Stored entries:
· · · · · · ·
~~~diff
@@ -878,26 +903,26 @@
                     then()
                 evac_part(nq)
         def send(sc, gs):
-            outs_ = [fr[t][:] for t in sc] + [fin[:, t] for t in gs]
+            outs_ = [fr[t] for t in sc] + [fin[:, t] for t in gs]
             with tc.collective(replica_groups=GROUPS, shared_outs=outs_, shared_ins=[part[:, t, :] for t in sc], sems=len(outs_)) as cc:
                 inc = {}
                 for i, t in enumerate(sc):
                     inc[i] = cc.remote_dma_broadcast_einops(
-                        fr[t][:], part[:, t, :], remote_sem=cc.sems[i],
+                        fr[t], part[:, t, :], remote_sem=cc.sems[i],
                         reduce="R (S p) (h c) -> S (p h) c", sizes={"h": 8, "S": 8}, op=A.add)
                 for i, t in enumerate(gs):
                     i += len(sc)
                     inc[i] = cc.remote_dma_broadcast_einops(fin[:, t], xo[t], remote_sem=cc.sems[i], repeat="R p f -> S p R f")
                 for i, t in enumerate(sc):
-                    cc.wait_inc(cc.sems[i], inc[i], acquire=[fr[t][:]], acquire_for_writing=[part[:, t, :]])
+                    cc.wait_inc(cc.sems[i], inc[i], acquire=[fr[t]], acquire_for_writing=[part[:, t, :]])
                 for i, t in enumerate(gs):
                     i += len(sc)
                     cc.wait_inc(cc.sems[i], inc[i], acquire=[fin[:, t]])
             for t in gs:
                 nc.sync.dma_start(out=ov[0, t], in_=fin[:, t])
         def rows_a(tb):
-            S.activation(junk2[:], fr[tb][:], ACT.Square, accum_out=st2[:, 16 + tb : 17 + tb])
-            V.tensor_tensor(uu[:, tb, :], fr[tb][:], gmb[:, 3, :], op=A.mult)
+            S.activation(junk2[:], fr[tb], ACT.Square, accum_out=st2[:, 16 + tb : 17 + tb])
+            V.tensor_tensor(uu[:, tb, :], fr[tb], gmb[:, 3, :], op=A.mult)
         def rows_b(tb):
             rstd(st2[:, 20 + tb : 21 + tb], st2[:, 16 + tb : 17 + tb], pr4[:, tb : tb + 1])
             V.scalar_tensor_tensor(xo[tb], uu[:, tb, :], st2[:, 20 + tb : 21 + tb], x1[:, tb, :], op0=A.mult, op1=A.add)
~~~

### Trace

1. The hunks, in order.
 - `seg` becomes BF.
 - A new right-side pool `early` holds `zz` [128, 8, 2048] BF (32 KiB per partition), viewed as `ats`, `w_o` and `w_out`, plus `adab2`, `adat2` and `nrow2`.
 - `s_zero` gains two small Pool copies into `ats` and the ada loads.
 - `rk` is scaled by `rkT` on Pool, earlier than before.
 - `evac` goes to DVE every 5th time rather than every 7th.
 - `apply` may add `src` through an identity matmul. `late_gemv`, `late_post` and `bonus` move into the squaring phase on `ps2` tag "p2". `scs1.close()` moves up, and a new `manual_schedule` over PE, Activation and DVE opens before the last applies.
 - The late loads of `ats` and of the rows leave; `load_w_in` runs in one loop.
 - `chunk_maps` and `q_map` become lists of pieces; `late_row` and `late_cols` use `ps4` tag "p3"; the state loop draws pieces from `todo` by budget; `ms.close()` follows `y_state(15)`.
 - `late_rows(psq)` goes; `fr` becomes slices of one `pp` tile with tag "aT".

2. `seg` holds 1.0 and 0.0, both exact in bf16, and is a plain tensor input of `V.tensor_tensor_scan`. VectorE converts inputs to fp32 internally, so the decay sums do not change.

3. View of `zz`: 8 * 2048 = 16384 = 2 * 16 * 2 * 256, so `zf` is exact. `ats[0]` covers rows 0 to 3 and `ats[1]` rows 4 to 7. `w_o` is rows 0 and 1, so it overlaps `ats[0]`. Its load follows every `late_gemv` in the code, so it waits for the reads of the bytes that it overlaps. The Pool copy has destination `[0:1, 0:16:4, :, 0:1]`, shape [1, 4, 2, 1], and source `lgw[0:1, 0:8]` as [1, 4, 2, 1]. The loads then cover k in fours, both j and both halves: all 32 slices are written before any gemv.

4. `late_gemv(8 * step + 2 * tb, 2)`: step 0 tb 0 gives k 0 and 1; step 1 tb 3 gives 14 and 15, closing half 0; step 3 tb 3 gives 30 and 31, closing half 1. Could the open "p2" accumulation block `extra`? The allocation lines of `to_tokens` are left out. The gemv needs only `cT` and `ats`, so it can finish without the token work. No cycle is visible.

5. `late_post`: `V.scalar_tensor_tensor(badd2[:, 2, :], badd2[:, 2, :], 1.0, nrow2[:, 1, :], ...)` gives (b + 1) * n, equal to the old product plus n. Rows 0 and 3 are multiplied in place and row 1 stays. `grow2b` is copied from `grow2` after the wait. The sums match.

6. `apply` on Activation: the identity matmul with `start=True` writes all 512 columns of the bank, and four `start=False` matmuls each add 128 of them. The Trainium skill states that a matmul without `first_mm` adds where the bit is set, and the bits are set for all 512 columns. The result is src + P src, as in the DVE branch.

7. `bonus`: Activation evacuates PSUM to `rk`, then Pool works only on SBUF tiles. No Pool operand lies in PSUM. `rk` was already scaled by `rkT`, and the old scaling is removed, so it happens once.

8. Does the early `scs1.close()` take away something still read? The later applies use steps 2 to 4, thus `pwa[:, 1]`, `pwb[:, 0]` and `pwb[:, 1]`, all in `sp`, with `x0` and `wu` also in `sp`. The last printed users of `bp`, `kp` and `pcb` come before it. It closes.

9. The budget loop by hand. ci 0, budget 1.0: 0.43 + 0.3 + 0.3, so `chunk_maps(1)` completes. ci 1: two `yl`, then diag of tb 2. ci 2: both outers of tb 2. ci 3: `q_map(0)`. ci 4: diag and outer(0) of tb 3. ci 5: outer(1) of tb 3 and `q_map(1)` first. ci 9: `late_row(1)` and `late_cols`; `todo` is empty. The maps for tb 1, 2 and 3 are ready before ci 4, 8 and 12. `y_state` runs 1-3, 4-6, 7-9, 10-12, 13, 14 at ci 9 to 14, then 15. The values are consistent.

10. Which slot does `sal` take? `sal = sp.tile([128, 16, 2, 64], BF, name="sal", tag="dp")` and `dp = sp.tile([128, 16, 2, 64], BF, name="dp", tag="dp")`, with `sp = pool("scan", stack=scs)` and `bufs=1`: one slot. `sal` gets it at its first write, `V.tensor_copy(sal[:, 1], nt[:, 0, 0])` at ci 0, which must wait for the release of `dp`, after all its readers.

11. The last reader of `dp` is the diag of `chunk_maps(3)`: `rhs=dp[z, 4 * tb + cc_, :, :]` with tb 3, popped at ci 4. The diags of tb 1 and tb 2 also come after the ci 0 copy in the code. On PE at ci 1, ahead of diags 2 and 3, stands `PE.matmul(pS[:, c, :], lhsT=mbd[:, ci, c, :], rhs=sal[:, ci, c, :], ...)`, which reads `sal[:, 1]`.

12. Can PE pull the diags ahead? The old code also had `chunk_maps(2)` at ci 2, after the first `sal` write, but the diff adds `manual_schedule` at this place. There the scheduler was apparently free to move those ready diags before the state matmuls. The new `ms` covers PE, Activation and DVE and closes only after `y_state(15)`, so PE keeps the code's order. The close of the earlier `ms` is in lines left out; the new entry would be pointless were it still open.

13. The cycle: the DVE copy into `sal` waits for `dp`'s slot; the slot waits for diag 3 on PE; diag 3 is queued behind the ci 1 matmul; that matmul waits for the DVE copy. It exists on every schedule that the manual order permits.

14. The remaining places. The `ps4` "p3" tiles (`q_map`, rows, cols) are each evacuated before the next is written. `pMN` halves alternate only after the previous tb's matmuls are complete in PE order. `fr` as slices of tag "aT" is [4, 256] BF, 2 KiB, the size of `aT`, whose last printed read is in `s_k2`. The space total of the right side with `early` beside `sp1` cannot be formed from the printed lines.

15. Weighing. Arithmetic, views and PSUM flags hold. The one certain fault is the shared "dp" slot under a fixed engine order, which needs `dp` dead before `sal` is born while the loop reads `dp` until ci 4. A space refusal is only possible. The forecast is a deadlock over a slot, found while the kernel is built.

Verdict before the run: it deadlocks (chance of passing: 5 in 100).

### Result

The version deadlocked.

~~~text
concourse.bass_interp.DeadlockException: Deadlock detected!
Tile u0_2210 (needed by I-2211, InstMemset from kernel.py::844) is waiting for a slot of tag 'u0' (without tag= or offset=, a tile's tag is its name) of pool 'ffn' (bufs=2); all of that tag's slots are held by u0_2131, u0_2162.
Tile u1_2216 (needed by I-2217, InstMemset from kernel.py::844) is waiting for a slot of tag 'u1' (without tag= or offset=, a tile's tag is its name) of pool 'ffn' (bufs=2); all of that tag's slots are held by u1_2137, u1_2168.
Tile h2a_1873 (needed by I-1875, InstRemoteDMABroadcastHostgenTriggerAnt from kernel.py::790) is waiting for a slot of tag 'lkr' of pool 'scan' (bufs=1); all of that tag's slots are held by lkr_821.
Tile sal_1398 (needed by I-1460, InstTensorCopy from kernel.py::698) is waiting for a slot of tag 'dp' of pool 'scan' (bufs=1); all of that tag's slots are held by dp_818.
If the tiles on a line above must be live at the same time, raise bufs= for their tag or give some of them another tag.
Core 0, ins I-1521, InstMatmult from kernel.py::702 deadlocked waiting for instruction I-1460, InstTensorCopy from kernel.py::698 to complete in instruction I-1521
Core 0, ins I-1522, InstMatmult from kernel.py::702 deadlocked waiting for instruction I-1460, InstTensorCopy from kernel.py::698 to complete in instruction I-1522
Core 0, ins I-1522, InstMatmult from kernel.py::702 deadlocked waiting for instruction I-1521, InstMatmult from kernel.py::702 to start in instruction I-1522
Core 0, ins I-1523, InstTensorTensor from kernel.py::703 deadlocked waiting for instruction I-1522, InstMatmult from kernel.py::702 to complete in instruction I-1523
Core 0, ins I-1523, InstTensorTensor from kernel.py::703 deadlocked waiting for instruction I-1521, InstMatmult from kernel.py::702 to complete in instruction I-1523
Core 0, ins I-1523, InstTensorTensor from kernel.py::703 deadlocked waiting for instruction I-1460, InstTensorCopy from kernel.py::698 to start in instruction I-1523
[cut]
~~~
· · · · · · ·
ASSIGNMENT
Write out again, exactly, the lines from the start of the entries up to and including the one with "the ada loads.". Nothing else belongs in the reply.

RESPONSE FOR THIS EXERCISE
~~~diff
@@ -878,26 +903,26 @@
                     then()
                 evac_part(nq)
         def send(sc, gs):
-            outs_ = [fr[t][:] for t in sc] + [fin[:, t] for t in gs]
+            outs_ = [fr[t] for t in sc] + [fin[:, t] for t in gs]
             with tc.collective(replica_groups=GROUPS, shared_outs=outs_, shared_ins=[part[:, t, :] for t in sc], sems=len(outs_)) as cc:
                 inc = {}
                 for i, t in enumerate(sc):
                     inc[i] = cc.remote_dma_broadcast_einops(
-                        fr[t][:], part[:, t, :], remote_sem=cc.sems[i],
+                        fr[t], part[:, t, :], remote_sem=cc.sems[i],
                         reduce="R (S p) (h c) -> S (p h) c", sizes={"h": 8, "S": 8}, op=A.add)
                 for i, t in enumerate(gs):
                     i += len(sc)
                     inc[i] = cc.remote_dma_broadcast_einops(fin[:, t], xo[t], remote_sem=cc.sems[i], repeat="R p f -> S p R f")
                 for i, t in enumerate(sc):
-                    cc.wait_inc(cc.sems[i], inc[i], acquire=[fr[t][:]], acquire_for_writing=[part[:, t, :]])
+                    cc.wait_inc(cc.sems[i], inc[i], acquire=[fr[t]], acquire_for_writing=[part[:, t, :]])
                 for i, t in enumerate(gs):
                     i += len(sc)
                     cc.wait_inc(cc.sems[i], inc[i], acquire=[fin[:, t]])
             for t in gs:
                 nc.sync.dma_start(out=ov[0, t], in_=fin[:, t])
         def rows_a(tb):
-            S.activation(junk2[:], fr[tb][:], ACT.Square, accum_out=st2[:, 16 + tb : 17 + tb])
-            V.tensor_tensor(uu[:, tb, :], fr[tb][:], gmb[:, 3, :], op=A.mult)
+            S.activation(junk2[:], fr[tb], ACT.Square, accum_out=st2[:, 16 + tb : 17 + tb])
+            V.tensor_tensor(uu[:, tb, :], fr[tb], gmb[:, 3, :], op=A.mult)
         def rows_b(tb):
             rstd(st2[:, 20 + tb : 21 + tb], st2[:, 16 + tb : 17 + tb], pr4[:, tb : tb + 1])
             V.scalar_tensor_tensor(xo[tb], uu[:, tb, :], st2[:, 20 + tb : 21 + tb], x1[:, tb, :], op0=A.mult, op1=A.add)
~~~

### Trace

1. The hunks, in order.
 - `seg` becomes BF.
 - A new right-side pool `early` holds `zz` [128, 8, 2048] BF (32 KiB per partition), viewed as `ats`, `w_o` and `w_out`, plus `adab2`, `adat2` and `nrow2`.
 - `s_zero` gains two small Pool copies into `ats` and the ada loads.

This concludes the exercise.